__WHAT YOU HAVE TO DO__.
All lines with the word "queue" must be pulled from the entries below.

Data extracted from a collection:

= Beginning of Section =

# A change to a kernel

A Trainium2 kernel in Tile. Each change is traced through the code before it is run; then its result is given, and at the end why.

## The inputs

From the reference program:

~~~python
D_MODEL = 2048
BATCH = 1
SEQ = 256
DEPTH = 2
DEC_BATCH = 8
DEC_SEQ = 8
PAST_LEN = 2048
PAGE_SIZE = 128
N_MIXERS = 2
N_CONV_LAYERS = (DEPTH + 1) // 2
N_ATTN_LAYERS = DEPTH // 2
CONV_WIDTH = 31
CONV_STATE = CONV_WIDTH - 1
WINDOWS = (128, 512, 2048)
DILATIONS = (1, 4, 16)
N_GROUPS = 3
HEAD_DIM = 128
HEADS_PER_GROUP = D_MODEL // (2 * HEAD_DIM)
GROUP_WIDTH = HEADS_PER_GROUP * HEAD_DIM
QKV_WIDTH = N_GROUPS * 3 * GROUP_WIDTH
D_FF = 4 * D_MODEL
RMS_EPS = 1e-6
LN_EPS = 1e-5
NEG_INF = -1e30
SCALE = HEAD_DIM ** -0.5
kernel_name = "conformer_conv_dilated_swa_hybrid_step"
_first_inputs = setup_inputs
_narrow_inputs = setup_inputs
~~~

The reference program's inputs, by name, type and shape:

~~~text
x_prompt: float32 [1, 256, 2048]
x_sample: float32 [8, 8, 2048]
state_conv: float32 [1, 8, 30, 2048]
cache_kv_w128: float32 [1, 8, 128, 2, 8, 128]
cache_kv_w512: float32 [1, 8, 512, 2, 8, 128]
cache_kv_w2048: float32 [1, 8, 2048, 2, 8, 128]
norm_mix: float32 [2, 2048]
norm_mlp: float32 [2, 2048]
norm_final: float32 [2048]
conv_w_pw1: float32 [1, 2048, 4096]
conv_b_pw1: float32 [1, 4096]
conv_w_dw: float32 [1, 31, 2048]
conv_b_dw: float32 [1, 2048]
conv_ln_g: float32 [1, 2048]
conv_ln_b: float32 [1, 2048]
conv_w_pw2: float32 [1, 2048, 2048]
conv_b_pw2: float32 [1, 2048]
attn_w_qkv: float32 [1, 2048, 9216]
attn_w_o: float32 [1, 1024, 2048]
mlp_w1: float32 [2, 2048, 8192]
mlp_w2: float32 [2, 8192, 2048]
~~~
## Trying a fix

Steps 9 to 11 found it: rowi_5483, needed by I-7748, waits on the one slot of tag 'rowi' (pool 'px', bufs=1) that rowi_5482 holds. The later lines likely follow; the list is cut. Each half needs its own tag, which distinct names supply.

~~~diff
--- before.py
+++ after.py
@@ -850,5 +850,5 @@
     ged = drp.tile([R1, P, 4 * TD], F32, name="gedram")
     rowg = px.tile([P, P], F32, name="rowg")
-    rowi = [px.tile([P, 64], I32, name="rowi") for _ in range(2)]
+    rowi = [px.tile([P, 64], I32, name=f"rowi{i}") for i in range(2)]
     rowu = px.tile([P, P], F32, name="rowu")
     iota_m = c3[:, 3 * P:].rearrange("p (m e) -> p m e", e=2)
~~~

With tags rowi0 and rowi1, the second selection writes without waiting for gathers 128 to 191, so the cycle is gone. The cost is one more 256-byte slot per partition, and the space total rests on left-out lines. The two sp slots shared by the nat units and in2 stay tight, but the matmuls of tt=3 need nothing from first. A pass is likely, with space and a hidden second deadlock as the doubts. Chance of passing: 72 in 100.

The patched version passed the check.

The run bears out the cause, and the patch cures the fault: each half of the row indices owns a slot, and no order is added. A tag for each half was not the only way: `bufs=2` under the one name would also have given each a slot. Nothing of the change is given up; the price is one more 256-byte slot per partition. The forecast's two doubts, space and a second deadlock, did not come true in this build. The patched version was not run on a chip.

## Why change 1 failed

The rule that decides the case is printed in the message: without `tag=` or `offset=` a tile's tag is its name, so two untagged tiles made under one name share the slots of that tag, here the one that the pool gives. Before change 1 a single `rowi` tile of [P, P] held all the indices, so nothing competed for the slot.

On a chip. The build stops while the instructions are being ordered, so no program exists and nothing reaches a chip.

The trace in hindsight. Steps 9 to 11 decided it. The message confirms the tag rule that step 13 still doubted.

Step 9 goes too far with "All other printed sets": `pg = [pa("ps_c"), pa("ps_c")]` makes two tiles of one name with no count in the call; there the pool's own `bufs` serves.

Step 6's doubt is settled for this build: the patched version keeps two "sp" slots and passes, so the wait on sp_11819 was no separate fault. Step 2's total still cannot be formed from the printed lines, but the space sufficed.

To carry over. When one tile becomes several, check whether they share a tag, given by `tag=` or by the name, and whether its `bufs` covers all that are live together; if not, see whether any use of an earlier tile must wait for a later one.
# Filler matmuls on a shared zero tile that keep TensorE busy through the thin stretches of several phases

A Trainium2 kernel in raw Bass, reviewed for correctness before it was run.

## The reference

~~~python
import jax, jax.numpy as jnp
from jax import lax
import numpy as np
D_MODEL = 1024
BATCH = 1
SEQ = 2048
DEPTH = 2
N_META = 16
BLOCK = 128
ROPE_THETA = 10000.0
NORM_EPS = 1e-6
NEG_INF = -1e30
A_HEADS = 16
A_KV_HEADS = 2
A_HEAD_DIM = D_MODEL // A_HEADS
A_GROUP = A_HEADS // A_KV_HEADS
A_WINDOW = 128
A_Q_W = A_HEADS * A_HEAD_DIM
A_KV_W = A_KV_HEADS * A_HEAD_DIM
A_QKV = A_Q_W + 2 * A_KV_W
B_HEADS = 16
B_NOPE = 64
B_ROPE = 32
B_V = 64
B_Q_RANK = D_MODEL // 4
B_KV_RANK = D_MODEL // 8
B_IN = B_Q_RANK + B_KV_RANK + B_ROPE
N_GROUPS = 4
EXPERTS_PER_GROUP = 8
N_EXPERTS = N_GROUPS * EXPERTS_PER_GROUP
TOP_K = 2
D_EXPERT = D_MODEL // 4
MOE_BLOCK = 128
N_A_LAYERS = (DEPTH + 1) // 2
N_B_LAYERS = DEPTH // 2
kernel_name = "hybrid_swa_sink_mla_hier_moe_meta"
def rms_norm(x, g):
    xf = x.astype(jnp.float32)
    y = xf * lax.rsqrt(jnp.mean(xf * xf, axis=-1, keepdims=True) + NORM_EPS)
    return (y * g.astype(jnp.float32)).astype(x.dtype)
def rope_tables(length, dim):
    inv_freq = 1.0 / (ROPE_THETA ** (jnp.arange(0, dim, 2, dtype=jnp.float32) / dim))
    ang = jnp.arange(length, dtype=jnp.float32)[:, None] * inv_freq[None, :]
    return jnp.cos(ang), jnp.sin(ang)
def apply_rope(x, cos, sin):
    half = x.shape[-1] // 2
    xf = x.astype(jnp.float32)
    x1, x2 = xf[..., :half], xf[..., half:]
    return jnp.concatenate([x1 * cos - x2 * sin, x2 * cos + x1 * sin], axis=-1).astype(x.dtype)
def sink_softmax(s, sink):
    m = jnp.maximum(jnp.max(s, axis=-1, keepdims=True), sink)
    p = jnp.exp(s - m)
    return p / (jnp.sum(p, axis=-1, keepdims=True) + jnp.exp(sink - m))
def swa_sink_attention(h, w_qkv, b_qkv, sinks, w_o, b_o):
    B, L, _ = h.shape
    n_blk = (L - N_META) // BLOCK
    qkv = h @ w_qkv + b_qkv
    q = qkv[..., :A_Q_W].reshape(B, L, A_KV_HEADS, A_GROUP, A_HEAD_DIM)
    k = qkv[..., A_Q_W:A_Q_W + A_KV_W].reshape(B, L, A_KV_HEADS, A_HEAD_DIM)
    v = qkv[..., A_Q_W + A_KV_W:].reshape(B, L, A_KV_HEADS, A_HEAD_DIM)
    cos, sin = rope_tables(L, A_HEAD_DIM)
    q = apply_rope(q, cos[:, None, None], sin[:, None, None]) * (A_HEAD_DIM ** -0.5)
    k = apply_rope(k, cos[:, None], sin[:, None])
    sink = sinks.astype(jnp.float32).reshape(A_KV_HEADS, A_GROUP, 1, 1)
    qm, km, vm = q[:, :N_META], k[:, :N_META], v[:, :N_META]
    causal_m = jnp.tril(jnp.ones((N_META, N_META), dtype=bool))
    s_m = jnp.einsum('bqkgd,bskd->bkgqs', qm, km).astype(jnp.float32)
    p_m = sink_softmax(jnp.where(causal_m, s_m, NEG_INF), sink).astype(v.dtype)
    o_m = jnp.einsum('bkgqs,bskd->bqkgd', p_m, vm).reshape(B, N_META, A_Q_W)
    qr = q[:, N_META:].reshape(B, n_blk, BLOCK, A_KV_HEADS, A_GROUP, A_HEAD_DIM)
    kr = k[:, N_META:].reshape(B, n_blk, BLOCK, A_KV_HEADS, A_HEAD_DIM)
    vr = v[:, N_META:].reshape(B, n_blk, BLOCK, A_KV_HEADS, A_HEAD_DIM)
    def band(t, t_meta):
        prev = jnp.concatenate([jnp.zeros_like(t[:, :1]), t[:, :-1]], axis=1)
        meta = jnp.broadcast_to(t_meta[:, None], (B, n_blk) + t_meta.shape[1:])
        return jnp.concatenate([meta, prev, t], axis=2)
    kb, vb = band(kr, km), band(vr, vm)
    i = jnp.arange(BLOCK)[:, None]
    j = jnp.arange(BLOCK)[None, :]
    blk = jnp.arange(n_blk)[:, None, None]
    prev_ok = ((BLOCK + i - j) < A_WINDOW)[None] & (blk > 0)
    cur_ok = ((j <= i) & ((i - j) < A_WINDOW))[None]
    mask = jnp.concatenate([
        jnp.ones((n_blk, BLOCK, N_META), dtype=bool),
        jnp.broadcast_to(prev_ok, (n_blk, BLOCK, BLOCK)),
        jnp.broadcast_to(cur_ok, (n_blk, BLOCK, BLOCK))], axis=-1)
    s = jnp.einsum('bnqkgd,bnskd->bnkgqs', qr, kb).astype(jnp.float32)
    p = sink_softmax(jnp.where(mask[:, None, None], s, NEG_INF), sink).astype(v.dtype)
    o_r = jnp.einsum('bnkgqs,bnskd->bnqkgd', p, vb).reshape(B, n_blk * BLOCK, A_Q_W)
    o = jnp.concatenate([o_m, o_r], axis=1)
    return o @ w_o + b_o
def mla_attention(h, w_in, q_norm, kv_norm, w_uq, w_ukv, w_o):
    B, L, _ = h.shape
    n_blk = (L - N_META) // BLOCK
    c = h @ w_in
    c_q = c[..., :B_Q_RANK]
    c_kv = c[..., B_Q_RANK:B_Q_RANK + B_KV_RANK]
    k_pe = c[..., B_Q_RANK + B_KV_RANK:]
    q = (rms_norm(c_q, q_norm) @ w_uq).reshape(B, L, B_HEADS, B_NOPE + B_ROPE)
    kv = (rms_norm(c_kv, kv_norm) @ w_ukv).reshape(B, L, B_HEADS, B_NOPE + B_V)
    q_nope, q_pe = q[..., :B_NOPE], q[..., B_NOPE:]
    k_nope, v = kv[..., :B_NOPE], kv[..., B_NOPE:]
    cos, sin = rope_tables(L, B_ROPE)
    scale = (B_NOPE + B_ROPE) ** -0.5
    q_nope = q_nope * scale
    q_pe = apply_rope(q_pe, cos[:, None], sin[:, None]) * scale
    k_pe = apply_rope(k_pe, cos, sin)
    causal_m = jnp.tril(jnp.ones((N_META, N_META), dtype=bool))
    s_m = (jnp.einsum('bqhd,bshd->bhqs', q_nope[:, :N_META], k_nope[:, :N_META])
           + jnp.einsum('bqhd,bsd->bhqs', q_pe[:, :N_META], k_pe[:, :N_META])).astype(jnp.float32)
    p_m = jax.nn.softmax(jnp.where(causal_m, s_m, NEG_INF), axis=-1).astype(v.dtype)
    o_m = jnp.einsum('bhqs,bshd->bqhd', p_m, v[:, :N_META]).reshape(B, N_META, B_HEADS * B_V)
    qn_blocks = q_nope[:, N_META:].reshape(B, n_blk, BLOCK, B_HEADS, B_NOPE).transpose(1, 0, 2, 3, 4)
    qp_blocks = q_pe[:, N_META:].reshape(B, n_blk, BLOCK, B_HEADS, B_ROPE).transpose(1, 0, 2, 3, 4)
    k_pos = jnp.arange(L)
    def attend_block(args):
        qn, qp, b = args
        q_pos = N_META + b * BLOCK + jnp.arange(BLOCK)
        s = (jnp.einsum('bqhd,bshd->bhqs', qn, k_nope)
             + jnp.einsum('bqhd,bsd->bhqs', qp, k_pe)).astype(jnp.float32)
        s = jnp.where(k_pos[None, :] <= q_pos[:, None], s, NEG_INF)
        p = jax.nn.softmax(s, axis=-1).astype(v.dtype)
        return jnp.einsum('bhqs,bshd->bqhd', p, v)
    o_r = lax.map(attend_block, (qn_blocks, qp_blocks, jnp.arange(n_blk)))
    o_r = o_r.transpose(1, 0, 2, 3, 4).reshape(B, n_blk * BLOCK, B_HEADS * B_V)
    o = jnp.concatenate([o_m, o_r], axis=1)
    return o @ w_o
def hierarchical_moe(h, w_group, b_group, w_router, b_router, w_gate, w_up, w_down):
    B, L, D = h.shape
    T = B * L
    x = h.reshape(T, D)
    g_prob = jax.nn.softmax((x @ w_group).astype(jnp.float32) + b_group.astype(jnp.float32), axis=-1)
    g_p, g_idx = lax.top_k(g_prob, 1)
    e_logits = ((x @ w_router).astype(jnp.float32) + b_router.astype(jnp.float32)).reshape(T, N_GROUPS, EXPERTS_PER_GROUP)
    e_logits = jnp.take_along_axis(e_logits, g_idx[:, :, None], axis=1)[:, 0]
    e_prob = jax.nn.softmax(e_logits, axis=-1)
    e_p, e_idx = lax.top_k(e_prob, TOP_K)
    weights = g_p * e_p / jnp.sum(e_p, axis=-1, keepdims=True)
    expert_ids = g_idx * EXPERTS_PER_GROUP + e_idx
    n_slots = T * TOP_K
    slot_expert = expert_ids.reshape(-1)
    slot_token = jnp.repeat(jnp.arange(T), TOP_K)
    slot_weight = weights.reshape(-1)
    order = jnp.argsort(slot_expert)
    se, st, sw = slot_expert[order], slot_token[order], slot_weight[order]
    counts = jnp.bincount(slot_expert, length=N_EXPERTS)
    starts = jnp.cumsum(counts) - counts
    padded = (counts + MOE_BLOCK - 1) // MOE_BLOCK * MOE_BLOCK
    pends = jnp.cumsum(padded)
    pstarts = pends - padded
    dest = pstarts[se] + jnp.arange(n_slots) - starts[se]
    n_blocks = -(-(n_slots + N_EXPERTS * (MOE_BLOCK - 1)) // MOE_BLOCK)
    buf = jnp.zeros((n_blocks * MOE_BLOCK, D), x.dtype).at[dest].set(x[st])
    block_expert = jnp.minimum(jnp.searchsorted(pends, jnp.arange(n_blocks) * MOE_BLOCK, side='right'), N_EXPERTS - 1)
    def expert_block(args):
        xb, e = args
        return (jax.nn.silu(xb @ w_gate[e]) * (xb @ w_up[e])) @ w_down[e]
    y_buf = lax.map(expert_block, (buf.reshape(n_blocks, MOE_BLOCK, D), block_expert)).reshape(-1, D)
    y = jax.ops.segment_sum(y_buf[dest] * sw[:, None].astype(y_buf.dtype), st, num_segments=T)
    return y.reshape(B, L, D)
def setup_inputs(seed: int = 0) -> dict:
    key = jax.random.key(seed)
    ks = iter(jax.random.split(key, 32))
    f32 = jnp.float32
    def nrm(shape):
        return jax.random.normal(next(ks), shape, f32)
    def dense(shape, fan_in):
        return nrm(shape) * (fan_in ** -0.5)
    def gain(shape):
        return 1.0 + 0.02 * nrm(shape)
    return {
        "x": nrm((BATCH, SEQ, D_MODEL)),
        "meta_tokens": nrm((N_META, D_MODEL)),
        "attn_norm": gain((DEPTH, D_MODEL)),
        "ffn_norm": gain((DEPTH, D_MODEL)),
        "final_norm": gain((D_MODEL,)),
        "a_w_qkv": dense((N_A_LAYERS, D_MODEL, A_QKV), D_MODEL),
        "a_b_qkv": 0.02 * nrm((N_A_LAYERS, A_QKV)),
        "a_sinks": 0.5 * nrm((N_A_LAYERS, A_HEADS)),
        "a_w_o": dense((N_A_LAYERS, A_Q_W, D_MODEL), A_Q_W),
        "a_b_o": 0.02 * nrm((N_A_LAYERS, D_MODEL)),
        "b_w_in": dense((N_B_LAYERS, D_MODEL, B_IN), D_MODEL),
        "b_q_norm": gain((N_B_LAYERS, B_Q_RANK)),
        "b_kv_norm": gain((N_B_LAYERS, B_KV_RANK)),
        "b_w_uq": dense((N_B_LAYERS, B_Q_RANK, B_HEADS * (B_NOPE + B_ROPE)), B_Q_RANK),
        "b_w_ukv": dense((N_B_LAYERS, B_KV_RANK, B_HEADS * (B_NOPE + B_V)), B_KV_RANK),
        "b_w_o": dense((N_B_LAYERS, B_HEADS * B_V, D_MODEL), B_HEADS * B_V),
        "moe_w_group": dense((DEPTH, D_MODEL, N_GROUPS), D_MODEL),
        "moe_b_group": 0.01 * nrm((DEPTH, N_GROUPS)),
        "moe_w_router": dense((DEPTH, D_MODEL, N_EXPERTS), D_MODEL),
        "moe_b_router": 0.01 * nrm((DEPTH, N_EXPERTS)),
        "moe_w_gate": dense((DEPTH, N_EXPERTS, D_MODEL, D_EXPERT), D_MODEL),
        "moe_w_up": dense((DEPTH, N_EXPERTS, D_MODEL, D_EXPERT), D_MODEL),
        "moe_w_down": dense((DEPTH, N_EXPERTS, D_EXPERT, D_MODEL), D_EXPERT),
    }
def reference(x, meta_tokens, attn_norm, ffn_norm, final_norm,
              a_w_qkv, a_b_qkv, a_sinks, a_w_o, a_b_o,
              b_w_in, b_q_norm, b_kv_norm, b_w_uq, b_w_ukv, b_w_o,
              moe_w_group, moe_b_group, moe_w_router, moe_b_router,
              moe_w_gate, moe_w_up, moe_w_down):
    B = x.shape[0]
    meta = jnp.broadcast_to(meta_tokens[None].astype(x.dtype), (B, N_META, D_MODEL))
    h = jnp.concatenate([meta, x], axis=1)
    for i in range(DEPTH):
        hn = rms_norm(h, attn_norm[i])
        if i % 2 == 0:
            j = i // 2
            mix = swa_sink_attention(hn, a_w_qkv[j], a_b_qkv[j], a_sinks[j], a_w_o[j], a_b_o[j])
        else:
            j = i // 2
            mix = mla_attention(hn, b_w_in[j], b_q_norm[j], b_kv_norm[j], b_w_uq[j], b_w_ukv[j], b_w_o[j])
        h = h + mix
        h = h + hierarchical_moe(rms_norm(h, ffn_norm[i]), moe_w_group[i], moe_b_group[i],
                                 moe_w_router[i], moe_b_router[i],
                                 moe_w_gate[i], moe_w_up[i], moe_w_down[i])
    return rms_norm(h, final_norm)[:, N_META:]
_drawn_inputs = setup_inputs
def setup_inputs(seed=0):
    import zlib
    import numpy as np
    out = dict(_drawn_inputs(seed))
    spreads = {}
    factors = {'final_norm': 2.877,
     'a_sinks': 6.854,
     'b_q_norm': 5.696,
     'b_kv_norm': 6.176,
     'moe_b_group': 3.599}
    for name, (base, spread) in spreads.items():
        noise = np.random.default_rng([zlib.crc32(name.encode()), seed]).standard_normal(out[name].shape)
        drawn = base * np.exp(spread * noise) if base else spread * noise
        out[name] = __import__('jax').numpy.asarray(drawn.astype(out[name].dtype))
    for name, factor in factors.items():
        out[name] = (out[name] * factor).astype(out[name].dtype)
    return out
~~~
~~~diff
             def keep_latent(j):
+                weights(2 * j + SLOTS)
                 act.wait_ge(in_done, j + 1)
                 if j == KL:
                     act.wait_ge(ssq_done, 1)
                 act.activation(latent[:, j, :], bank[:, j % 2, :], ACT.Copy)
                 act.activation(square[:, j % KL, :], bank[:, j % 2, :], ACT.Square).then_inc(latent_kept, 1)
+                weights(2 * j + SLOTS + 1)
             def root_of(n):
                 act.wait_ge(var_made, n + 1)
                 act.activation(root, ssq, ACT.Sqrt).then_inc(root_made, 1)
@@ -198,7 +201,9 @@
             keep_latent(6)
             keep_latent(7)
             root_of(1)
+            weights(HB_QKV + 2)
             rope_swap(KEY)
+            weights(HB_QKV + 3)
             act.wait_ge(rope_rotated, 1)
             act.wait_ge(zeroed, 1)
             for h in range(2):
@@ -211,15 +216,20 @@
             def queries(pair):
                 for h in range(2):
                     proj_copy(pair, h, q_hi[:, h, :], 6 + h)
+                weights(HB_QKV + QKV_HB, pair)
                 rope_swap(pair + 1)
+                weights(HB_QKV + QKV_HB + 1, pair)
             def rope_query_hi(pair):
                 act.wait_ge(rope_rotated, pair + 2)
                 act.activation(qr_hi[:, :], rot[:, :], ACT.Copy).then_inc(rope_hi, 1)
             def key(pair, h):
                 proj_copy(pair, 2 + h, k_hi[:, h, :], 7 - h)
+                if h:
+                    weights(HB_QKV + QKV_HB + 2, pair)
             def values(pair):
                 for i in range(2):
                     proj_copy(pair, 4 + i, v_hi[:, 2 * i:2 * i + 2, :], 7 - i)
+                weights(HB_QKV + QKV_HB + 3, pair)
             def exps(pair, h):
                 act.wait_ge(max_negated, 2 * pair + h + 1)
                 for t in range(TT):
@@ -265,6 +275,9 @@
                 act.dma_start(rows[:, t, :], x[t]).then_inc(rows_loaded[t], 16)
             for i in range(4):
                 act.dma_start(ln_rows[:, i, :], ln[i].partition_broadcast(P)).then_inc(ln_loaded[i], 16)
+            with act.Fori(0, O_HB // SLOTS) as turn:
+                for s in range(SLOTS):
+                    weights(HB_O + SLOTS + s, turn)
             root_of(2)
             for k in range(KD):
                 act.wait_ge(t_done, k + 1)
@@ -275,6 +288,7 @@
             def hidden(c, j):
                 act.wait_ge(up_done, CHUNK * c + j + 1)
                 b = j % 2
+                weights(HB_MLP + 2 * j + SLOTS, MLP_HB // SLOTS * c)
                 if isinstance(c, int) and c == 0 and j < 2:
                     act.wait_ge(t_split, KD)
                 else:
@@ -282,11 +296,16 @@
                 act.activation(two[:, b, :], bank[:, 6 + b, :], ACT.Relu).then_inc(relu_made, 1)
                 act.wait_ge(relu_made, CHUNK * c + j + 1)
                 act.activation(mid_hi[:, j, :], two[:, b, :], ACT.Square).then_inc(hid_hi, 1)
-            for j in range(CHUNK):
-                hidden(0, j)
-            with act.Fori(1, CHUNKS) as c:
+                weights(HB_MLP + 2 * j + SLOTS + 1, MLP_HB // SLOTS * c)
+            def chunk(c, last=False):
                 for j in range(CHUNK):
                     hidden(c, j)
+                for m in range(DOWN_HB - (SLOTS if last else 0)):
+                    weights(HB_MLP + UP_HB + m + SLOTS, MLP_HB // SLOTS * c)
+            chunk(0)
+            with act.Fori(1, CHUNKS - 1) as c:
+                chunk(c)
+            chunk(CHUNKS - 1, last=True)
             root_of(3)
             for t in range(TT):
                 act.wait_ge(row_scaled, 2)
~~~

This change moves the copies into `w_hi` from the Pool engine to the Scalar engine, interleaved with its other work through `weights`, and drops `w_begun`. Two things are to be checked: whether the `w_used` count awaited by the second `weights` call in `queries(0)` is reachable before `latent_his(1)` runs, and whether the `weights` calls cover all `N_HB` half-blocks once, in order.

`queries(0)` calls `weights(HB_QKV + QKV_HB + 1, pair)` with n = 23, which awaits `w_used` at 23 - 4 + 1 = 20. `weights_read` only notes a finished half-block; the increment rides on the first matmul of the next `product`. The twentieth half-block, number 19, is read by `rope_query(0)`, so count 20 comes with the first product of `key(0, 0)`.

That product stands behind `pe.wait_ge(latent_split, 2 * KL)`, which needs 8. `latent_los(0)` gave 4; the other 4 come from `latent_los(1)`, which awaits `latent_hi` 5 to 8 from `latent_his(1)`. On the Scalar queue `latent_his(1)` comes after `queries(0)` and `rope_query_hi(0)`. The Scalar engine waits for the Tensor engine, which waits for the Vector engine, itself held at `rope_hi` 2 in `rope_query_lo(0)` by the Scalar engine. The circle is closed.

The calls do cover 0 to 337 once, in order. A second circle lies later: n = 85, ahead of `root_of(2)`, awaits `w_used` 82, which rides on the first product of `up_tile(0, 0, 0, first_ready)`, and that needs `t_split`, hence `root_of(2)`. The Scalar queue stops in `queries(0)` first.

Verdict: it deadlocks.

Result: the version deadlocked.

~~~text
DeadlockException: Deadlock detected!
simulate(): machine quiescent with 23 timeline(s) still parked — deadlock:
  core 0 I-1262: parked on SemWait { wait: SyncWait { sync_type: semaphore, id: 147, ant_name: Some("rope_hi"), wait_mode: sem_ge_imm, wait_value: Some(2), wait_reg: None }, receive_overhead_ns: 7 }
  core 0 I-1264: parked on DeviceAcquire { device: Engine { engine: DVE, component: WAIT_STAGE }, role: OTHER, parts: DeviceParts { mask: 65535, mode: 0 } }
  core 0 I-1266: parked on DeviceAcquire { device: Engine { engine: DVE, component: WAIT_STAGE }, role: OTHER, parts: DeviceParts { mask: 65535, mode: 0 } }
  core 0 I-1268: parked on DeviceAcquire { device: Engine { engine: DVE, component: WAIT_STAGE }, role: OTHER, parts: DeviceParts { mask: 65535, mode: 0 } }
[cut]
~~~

= End of Section =

__SOLVED EXERCISE__.
That product stands behind `pe.wait_ge(latent_split, 2 * KL)`, which needs 8. `latent_los(0)` gave 4; the other 4 come from `latent_los(1)`, which awaits `latent_hi` 5 to 8 from `latent_his(1)`. On the Scalar queue `latent_his(1)` comes after `queries(0)` and `rope_query_hi(0)`. The Scalar engine waits for the Tensor engine, which waits for the Vector engine, itself held at `rope_hi` 2 in `rope_query_lo(0)` by the Scalar engine. The circle is closed.
The calls do cover 0 to 337 once, in order. A second circle lies later: n = 85, ahead of `root_of(2)`, awaits `w_used` 82, which rides on the first product of `up_tile(0, 0, 0, first_ready)`, and that needs `t_split`, hence `root_of(2)`. The Scalar queue stops in `queries(0)` first.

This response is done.